## HOW TO COMPLETE THIS TASK:
Present each line of the entries below that holds the word "more".

## RECORD EXTRACTS:

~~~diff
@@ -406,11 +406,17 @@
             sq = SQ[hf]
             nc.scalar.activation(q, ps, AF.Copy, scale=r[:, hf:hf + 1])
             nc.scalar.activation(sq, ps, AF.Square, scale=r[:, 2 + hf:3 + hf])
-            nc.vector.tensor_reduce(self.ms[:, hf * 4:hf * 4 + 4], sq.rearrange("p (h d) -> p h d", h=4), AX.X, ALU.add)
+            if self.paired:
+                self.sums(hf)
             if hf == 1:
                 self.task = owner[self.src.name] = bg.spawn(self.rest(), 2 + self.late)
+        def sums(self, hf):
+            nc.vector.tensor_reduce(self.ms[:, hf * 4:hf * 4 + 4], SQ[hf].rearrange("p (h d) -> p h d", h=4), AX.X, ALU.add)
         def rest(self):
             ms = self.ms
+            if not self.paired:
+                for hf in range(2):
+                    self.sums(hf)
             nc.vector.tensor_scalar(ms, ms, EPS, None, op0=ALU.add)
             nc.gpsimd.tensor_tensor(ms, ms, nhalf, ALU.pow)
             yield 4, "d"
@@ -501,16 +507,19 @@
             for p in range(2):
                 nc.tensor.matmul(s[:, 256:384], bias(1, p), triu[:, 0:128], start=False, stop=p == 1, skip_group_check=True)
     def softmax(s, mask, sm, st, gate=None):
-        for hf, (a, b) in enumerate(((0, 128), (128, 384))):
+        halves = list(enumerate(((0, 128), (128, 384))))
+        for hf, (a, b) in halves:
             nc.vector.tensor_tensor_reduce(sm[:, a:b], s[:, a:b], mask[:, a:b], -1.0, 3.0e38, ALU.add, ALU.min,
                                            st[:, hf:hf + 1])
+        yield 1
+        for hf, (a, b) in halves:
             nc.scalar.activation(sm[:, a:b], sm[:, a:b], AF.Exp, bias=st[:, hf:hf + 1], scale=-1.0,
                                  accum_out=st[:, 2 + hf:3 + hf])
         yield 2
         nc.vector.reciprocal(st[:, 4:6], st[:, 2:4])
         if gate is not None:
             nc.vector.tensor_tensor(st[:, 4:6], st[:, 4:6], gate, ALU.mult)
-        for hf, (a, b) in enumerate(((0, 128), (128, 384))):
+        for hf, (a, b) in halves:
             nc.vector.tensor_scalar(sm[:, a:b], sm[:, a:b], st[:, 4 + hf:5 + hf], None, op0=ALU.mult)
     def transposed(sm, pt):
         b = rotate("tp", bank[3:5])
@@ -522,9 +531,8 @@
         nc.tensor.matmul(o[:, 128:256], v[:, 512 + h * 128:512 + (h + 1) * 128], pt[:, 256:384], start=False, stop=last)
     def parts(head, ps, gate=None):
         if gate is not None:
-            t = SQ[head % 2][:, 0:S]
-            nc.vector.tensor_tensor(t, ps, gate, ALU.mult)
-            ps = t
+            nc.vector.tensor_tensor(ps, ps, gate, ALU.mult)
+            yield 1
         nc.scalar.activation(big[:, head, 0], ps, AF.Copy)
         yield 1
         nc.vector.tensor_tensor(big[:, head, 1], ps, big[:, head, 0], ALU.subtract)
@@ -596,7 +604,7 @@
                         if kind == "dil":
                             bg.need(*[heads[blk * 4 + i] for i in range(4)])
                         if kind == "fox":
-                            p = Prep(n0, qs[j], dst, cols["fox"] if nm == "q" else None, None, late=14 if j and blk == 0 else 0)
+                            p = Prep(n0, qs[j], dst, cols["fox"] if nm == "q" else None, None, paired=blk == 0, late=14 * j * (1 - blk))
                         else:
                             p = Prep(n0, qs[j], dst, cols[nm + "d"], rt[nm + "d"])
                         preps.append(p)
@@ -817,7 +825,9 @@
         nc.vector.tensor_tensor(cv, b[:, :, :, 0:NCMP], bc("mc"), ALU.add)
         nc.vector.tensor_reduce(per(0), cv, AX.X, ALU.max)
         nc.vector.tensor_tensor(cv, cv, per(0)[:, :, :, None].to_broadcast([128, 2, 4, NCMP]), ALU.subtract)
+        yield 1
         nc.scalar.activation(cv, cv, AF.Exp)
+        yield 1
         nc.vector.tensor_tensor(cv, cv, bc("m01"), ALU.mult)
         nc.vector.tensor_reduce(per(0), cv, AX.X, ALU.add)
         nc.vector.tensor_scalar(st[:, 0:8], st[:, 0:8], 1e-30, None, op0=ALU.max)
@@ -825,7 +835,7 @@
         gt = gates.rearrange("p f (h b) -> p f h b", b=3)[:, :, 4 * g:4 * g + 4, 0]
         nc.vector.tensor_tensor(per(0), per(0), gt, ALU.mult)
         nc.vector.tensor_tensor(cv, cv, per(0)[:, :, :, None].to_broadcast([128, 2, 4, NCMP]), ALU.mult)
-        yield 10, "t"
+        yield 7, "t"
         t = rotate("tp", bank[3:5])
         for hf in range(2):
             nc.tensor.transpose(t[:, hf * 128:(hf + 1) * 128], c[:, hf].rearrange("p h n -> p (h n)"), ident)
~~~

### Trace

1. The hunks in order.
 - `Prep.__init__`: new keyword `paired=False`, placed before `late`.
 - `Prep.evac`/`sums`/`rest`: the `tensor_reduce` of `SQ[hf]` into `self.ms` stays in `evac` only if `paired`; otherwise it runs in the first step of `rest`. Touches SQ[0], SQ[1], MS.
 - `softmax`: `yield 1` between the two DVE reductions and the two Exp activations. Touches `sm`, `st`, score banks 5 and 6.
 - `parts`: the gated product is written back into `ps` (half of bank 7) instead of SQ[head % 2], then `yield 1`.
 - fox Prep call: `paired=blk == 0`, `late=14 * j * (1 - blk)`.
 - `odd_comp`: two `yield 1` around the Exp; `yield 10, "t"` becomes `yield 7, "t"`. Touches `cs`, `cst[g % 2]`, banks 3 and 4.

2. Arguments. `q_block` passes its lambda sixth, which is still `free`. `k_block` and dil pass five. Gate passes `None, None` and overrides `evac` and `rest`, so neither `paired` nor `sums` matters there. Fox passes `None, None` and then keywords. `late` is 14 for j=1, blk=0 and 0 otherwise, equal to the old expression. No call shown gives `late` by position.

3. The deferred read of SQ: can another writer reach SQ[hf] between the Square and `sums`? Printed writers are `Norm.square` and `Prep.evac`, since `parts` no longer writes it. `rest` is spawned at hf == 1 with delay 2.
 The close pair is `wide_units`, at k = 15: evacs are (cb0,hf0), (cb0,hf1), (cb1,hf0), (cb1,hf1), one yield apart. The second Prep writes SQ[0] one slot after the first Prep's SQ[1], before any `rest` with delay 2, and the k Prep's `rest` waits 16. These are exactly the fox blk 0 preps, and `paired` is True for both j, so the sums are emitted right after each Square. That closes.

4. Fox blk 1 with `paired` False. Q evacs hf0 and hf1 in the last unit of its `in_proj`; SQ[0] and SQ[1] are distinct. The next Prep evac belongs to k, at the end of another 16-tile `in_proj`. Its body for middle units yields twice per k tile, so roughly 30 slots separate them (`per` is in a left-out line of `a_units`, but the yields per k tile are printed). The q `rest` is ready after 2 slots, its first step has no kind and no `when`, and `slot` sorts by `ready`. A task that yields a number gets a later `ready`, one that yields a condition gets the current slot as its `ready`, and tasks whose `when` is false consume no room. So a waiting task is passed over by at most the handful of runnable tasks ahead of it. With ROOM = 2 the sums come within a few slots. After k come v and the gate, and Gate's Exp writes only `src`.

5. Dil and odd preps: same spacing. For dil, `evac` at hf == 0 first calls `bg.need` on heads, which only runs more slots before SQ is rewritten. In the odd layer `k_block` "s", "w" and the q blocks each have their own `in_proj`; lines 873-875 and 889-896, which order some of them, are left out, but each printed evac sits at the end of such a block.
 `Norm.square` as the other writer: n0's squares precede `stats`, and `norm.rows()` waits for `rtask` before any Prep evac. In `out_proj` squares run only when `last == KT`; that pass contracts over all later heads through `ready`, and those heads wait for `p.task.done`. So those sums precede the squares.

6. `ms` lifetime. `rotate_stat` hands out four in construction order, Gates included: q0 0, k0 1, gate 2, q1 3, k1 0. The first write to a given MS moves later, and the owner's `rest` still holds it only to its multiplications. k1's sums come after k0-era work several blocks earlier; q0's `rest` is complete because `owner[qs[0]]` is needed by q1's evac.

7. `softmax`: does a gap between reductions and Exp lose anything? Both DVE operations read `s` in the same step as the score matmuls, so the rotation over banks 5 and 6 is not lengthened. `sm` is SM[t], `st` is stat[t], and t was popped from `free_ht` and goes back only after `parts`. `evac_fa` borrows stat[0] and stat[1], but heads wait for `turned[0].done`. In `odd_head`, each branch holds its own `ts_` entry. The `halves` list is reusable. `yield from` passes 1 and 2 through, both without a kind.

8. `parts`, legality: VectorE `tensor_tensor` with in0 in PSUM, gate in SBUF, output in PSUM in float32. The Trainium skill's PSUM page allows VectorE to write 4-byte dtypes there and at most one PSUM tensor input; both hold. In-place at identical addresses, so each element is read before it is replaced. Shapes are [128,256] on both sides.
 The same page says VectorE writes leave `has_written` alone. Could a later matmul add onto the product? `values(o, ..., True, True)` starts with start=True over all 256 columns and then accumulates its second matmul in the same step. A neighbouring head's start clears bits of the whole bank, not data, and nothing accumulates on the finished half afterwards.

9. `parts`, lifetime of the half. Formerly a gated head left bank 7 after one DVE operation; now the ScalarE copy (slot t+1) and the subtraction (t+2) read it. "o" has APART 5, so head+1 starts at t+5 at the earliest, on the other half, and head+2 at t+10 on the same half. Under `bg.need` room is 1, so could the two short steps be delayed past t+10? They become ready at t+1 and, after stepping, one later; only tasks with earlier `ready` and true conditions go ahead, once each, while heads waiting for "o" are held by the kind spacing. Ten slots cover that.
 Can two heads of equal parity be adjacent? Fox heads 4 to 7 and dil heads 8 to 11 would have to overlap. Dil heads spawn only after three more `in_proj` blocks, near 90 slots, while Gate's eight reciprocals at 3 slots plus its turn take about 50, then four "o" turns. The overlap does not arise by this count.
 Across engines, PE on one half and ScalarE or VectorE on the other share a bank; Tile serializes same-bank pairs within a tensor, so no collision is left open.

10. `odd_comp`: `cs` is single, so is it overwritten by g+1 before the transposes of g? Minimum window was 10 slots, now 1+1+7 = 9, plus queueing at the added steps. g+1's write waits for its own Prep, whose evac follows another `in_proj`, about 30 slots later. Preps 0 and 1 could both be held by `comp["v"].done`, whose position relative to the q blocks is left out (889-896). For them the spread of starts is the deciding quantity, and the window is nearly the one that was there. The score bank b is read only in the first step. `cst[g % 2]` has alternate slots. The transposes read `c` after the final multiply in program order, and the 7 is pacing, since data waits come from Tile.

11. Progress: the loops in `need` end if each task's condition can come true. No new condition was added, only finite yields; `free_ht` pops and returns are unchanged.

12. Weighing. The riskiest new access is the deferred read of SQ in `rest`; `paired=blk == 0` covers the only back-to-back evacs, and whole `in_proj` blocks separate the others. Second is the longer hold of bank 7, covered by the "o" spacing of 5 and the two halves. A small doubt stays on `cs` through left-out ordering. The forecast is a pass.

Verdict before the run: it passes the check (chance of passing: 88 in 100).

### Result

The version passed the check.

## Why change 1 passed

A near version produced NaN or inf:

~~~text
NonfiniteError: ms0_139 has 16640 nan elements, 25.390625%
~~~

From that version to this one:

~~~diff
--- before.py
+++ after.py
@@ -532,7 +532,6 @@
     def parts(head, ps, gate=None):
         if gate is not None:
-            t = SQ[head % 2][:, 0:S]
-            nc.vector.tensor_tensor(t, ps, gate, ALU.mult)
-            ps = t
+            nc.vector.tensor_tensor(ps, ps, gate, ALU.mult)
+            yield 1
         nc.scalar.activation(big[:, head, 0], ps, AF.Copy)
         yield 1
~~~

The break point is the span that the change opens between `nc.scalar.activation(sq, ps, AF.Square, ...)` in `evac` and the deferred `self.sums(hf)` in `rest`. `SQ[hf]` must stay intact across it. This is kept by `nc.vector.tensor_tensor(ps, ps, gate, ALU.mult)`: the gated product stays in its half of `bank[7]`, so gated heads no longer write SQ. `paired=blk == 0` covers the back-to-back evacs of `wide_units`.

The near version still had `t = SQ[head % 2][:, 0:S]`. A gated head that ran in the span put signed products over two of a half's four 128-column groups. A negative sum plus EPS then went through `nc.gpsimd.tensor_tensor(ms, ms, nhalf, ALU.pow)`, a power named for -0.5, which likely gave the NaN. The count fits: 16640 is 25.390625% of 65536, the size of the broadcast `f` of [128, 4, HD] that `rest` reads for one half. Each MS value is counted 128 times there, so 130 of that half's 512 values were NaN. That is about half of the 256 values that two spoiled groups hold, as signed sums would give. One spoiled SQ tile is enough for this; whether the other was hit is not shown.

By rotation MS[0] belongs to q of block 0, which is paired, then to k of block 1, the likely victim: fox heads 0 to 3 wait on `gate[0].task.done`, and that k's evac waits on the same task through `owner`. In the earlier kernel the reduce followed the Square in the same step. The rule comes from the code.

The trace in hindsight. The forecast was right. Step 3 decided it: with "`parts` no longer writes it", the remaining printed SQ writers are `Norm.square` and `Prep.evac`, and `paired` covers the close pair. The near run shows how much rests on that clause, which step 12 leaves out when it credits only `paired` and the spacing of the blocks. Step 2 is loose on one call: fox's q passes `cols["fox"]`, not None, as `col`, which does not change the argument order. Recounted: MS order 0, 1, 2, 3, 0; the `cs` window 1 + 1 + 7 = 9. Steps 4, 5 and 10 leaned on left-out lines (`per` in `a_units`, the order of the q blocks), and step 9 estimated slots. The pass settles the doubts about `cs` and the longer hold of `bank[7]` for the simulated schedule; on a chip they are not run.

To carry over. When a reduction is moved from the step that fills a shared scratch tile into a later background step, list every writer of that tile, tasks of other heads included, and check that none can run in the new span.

## TASK RESULT:
5. Dil and odd preps: same spacing. For dil, `evac` at hf == 0 first calls `bg.need` on heads, which only runs more slots before SQ is rewritten. In the odd layer `k_block` "s", "w" and the q blocks each have their own `in_proj`; lines 873-875 and 889-896, which order some of them, are left out, but each printed evac sits at the end of such a block.
 Can two heads of equal parity be adjacent? Fox heads 4 to 7 and dil heads 8 to 11 would have to overlap. Dil heads spawn only after three more `in_proj` blocks, near 90 slots, while Gate's eight reciprocals at 3 slots plus its turn take about 50, then four "o" turns. The overlap does not arise by this count.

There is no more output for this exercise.